§ Requirement
Print nothing except the lines of the listing below from the line with "the same step." to the line with "what is printed.", each exactly as written, both ends included.

§ Source records
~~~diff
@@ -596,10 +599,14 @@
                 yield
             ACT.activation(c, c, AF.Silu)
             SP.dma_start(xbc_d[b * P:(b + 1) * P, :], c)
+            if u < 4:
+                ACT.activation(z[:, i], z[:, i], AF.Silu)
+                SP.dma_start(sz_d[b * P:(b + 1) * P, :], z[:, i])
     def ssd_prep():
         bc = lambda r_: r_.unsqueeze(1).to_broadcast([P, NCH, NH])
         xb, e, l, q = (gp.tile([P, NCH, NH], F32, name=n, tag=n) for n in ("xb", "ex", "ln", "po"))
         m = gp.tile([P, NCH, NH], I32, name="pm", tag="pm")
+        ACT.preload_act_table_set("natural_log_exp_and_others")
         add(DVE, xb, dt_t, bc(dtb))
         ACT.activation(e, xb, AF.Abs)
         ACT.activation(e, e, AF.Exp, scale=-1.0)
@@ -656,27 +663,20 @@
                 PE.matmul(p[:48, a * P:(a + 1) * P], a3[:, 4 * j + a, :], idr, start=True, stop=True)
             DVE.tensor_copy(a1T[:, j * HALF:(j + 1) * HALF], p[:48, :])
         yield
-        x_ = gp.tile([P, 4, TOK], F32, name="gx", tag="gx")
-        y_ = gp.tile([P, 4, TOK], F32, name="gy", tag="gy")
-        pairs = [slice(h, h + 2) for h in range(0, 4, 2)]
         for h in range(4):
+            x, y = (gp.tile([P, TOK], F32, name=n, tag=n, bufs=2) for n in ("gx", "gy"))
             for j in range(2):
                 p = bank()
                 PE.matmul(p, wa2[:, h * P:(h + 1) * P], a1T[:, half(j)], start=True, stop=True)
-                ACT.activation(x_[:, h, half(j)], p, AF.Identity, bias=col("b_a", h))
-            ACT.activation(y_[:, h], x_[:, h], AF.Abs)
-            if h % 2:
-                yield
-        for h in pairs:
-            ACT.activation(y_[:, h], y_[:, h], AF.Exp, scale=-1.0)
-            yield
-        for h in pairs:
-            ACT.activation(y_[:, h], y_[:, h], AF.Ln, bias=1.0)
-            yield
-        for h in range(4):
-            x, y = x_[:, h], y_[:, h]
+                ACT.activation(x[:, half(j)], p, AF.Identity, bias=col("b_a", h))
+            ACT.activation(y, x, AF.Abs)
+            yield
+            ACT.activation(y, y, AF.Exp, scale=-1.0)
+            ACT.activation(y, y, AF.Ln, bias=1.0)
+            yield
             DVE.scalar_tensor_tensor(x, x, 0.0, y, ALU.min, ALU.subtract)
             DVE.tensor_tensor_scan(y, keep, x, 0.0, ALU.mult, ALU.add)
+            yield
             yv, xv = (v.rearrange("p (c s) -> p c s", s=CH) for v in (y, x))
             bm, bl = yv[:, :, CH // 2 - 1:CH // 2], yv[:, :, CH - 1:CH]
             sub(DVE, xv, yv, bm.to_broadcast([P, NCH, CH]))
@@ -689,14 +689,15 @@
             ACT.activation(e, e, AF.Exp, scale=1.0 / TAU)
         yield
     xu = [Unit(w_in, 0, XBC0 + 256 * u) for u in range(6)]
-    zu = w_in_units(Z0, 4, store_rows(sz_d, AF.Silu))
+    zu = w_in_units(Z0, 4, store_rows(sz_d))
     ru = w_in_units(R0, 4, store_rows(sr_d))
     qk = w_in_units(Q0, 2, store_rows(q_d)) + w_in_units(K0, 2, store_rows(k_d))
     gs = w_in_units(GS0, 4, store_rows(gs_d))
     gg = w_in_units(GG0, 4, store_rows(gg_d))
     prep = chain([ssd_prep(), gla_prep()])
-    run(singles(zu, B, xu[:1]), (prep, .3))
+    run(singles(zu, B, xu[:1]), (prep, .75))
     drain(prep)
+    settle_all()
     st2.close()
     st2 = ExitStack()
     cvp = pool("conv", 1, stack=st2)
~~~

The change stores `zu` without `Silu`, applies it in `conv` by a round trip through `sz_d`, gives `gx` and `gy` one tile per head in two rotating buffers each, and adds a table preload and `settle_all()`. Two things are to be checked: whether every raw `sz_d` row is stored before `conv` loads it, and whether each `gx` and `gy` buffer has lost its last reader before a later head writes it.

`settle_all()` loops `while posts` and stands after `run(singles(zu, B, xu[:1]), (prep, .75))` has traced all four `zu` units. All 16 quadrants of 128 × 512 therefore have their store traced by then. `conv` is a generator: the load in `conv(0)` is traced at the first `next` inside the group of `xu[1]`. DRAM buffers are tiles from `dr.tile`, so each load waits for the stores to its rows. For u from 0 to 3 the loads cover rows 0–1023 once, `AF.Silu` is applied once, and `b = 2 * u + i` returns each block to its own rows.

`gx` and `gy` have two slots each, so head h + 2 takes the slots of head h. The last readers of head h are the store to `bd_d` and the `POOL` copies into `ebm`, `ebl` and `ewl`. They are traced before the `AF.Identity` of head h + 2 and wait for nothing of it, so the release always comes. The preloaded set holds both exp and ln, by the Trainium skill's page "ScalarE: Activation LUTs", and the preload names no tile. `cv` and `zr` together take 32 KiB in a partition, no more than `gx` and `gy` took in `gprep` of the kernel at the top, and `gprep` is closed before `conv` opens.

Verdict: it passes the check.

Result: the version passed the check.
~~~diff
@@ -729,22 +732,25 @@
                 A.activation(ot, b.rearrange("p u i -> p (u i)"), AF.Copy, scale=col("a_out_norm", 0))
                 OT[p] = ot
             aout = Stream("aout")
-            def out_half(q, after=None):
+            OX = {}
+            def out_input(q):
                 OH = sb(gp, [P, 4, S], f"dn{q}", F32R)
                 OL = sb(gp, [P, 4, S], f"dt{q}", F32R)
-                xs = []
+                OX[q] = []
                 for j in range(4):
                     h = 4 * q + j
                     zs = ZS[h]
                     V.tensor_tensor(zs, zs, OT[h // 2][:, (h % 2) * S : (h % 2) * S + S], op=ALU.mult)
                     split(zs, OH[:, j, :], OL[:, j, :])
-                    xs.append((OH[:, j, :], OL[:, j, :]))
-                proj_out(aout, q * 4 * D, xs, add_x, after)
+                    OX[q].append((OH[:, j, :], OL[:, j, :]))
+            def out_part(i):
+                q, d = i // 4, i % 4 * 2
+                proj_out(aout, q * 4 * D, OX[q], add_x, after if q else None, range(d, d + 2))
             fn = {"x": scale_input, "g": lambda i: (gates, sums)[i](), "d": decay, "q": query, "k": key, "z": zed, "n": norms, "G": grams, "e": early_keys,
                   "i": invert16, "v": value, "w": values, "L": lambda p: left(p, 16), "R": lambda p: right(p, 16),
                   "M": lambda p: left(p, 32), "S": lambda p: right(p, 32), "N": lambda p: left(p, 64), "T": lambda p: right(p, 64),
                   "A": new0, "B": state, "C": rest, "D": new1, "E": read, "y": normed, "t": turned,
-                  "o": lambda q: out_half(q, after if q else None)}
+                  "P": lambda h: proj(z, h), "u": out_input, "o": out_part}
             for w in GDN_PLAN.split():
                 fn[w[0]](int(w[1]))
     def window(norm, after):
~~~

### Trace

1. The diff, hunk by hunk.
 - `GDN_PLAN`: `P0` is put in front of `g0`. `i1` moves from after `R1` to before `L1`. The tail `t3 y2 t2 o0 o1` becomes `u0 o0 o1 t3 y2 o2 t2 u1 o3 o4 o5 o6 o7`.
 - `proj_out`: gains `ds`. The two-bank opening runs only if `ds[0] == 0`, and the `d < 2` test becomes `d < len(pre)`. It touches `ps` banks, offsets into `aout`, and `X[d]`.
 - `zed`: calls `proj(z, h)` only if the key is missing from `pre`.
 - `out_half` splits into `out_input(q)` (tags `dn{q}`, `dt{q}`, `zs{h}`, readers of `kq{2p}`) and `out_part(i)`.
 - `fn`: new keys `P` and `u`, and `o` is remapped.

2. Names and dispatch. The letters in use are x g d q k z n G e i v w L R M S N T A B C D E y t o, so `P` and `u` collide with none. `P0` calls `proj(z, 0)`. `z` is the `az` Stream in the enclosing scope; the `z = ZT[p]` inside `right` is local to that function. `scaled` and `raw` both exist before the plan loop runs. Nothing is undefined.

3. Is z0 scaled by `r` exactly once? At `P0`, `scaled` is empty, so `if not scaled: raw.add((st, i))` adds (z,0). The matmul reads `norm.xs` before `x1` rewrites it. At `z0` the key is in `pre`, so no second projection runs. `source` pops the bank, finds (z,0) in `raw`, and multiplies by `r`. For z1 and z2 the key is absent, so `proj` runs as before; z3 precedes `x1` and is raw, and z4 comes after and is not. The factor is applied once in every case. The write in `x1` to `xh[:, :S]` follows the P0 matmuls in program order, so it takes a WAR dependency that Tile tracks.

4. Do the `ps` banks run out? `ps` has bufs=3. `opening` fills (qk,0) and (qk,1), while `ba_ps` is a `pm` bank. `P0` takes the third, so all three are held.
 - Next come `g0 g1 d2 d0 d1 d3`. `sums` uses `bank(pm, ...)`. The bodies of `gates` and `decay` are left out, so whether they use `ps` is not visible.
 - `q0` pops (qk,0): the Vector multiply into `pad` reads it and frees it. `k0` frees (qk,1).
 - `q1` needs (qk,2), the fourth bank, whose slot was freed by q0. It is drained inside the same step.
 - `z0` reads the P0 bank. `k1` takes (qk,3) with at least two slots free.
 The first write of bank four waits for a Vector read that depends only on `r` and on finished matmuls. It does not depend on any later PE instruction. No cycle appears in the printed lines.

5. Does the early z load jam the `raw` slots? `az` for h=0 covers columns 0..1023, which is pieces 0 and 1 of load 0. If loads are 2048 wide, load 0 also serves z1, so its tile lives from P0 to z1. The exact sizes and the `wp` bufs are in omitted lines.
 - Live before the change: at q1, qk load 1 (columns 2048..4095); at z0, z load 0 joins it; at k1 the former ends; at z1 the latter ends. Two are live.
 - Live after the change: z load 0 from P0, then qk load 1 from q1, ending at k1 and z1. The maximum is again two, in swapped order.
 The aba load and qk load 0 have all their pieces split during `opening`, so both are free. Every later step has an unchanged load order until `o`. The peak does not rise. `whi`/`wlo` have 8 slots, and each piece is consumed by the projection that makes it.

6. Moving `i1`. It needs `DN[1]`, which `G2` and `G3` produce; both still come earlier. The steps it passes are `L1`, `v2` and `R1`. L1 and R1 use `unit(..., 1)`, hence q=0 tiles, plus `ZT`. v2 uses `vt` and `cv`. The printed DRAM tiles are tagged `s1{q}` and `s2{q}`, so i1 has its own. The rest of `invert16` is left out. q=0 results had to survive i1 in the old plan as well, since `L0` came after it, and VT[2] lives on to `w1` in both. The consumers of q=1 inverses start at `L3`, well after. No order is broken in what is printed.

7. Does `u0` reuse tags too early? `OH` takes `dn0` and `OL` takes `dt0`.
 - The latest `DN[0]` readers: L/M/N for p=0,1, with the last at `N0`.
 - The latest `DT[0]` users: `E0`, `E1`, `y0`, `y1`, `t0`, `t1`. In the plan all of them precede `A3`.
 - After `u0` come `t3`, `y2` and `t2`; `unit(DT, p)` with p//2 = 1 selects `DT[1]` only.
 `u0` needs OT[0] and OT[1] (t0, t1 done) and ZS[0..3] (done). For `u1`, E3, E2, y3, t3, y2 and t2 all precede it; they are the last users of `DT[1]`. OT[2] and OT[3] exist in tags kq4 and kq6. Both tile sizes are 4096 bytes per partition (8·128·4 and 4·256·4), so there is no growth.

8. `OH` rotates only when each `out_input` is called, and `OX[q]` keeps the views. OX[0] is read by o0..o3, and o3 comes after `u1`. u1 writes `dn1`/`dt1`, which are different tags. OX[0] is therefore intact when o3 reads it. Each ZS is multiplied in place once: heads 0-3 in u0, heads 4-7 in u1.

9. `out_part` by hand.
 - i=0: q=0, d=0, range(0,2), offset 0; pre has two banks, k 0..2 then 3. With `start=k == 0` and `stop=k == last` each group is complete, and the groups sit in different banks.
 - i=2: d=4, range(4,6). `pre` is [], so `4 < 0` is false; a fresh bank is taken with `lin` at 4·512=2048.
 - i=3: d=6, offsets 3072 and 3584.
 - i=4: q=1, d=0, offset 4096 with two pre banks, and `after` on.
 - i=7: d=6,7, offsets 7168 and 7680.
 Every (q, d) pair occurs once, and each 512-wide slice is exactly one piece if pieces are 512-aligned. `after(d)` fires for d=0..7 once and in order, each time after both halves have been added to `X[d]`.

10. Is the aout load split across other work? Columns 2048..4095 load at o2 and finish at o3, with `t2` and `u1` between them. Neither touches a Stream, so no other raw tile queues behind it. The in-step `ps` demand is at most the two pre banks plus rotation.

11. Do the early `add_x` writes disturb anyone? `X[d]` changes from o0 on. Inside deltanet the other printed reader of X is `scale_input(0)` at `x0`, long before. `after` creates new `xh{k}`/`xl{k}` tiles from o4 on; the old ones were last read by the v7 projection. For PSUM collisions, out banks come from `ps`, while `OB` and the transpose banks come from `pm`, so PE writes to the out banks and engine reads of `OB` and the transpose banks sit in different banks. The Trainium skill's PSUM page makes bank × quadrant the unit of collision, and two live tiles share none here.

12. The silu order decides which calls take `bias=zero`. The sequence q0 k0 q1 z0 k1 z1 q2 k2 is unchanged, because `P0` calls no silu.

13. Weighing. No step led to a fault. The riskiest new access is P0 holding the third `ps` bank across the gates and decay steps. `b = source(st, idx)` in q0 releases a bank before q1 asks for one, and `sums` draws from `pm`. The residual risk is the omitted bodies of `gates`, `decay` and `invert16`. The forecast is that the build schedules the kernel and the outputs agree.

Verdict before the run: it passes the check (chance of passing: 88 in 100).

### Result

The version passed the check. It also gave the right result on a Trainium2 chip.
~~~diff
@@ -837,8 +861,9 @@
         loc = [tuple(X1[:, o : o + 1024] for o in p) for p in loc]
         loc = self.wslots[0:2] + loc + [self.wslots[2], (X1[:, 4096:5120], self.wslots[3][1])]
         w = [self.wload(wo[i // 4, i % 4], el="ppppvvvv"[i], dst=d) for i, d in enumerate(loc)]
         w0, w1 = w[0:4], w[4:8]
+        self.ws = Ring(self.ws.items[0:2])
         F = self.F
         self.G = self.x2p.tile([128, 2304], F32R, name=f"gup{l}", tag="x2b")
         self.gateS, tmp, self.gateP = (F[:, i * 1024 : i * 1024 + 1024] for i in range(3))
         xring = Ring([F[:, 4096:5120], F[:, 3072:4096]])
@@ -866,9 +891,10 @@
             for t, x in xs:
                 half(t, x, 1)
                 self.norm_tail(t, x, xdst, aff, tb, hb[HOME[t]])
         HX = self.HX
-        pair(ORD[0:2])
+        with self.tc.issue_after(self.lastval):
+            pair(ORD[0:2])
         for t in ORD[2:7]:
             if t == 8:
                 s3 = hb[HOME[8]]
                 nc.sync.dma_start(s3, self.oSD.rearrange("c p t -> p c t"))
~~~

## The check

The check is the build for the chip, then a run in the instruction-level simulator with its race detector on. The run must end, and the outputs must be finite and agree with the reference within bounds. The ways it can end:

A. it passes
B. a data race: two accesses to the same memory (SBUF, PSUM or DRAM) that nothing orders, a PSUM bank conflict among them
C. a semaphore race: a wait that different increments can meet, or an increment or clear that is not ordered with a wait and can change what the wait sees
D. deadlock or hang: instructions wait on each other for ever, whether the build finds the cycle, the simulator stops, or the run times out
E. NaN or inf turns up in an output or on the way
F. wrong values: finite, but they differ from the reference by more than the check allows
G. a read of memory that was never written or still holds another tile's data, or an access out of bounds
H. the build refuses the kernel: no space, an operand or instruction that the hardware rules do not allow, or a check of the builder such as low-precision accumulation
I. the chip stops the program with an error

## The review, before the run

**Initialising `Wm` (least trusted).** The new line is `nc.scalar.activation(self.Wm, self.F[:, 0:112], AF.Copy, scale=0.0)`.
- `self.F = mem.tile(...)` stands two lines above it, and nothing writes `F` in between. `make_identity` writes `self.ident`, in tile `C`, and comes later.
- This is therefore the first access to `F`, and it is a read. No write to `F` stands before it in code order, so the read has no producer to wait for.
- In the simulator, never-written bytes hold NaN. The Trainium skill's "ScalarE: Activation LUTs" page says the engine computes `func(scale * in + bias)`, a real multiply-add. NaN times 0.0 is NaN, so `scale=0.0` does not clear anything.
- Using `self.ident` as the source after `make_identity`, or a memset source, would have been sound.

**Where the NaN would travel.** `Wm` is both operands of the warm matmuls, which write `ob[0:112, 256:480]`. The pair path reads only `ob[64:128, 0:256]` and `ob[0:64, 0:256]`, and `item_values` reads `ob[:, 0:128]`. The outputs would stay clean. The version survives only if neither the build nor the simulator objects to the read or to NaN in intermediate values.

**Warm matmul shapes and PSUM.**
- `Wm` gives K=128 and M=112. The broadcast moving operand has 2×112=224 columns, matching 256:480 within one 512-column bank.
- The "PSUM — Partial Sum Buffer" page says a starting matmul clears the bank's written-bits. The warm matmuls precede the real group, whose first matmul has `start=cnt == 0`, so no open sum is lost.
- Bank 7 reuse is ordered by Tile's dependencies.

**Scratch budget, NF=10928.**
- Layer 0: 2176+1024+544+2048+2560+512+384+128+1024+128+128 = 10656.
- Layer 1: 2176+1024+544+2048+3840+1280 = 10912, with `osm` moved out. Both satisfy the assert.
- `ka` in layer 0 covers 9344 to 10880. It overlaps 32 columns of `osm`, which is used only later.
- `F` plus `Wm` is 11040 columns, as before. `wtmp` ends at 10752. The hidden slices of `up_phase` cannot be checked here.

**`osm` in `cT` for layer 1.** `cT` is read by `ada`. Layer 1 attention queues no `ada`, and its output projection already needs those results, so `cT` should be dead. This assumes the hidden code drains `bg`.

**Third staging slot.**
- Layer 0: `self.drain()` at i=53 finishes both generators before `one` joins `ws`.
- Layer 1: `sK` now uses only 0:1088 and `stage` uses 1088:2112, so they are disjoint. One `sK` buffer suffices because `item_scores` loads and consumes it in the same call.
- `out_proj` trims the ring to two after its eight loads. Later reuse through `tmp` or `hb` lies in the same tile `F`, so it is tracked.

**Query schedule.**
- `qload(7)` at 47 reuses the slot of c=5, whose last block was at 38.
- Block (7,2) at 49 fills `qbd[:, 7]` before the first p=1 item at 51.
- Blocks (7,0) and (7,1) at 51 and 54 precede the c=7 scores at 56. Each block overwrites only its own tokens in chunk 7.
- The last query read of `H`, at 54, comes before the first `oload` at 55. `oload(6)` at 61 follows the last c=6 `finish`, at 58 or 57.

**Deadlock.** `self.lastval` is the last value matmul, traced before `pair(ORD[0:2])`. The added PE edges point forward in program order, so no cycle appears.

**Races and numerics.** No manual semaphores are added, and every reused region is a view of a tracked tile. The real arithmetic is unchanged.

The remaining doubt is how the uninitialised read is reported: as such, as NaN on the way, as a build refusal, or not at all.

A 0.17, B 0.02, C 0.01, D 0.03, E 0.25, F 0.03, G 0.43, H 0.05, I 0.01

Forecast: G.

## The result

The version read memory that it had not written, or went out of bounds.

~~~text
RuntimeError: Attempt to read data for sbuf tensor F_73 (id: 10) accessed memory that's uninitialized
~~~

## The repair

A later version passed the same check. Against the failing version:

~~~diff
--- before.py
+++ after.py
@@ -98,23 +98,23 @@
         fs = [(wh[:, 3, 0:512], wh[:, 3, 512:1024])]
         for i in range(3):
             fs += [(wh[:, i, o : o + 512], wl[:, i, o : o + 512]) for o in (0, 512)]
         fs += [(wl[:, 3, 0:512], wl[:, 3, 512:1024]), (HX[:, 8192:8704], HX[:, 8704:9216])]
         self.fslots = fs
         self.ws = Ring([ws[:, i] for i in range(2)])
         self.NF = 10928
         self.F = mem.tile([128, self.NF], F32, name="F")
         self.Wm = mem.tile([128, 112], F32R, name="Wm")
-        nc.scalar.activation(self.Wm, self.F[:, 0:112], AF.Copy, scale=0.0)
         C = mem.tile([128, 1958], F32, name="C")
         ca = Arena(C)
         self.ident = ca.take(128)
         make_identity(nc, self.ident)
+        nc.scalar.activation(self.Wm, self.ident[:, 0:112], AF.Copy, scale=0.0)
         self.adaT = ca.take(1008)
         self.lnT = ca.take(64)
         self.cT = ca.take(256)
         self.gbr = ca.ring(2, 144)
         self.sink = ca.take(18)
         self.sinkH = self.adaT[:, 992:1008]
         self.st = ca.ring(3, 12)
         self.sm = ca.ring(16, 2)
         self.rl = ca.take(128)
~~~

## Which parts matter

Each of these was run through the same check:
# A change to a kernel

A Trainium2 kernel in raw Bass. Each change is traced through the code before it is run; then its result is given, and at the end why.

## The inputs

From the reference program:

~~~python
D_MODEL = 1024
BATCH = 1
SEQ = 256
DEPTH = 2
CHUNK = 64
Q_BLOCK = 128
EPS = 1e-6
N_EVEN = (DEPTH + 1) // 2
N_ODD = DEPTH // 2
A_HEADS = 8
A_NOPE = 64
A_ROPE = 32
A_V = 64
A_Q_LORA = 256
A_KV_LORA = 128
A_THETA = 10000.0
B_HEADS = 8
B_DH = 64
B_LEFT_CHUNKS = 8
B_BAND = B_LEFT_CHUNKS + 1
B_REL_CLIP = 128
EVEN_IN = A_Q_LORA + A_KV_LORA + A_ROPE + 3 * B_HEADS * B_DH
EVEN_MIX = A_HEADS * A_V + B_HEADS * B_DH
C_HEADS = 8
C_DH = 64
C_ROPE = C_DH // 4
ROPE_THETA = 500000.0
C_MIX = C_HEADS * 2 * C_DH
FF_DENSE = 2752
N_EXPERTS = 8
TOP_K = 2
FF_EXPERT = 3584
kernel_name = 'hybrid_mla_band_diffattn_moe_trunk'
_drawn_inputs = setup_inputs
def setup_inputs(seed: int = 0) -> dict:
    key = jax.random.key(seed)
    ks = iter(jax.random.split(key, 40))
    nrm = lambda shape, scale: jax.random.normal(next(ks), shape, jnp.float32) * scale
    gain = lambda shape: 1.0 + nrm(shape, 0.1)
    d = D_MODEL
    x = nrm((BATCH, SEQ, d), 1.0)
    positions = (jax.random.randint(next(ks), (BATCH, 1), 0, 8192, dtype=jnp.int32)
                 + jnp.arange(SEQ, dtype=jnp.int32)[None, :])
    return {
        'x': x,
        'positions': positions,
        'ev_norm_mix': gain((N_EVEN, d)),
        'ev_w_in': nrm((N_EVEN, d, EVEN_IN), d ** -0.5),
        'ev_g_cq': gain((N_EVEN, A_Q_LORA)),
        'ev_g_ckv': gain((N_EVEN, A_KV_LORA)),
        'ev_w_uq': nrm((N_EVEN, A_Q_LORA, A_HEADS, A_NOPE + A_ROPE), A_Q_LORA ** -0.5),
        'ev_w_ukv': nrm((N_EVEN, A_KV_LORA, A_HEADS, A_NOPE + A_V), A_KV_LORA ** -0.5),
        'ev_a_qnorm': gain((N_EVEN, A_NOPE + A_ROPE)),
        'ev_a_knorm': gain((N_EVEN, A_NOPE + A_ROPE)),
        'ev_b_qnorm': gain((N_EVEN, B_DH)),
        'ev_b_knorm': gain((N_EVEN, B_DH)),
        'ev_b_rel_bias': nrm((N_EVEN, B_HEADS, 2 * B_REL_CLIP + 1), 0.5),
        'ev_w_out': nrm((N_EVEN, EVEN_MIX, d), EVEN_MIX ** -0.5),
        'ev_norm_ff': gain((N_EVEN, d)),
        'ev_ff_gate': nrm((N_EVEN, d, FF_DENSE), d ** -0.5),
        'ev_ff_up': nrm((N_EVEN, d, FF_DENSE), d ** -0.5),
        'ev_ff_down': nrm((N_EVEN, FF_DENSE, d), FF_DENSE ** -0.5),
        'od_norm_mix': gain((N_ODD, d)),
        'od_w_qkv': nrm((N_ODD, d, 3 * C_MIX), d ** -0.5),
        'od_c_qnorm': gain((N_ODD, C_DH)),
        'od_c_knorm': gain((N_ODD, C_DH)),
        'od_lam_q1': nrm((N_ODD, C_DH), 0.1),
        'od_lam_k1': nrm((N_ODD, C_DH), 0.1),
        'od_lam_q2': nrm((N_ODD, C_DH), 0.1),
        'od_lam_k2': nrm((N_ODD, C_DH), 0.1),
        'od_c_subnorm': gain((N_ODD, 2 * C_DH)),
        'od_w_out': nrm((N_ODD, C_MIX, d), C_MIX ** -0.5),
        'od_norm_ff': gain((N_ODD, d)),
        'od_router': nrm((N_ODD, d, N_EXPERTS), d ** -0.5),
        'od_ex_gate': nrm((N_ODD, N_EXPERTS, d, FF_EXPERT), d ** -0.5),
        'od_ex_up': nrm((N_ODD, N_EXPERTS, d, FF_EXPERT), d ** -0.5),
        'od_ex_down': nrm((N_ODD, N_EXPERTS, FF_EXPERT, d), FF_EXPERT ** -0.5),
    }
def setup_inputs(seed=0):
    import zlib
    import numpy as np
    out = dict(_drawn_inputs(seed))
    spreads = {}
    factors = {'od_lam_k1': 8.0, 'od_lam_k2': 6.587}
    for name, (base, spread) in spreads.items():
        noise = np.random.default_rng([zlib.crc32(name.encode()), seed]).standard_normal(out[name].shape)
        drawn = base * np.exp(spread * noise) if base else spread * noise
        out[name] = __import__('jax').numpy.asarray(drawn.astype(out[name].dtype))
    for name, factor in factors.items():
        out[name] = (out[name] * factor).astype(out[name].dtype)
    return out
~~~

§ Task output
 - `q1` needs (qk,2), the fourth bank, whose slot was freed by q0. It is drained inside the same step.
 - `z0` reads the P0 bank. `k1` takes (qk,3) with at least two slots free.
 The first write of bank four waits for a Vector read that depends only on `r` and on finished matmuls. It does not depend on any later PE instruction. No cycle appears in the printed lines.

5. Does the early z load jam the `raw` slots? `az` for h=0 covers columns 0..1023, which is pieces 0 and 1 of load 0. If loads are 2048 wide, load 0 also serves z1, so its tile lives from P0 to z1. The exact sizes and the `wp` bufs are in omitted lines.
 - Live before the change: at q1, qk load 1 (columns 2048..4095); at z0, z load 0 joins it; at k1 the former ends; at z1 the latter ends. Two are live.
 - Live after the change: z load 0 from P0, then qk load 1 from q1, ending at k1 and z1. The maximum is again two, in swapped order.
 The aba load and qk load 0 have all their pieces split during `opening`, so both are free. Every later step has an unchanged load order until `o`. The peak does not rise. `whi`/`wlo` have 8 slots, and each piece is consumed by the projection that makes it.

6. Moving `i1`. It needs `DN[1]`, which `G2` and `G3` produce; both still come earlier. The steps it passes are `L1`, `v2` and `R1`. L1 and R1 use `unit(..., 1)`, hence q=0 tiles, plus `ZT`. v2 uses `vt` and `cv`. The printed DRAM tiles are tagged `s1{q}` and `s2{q}`, so i1 has its own. The rest of `invert16` is left out. q=0 results had to survive i1 in the old plan as well, since `L0` came after it, and VT[2] lives on to `w1` in both. The consumers of q=1 inverses start at `L3`, well after. No order is broken in what is printed.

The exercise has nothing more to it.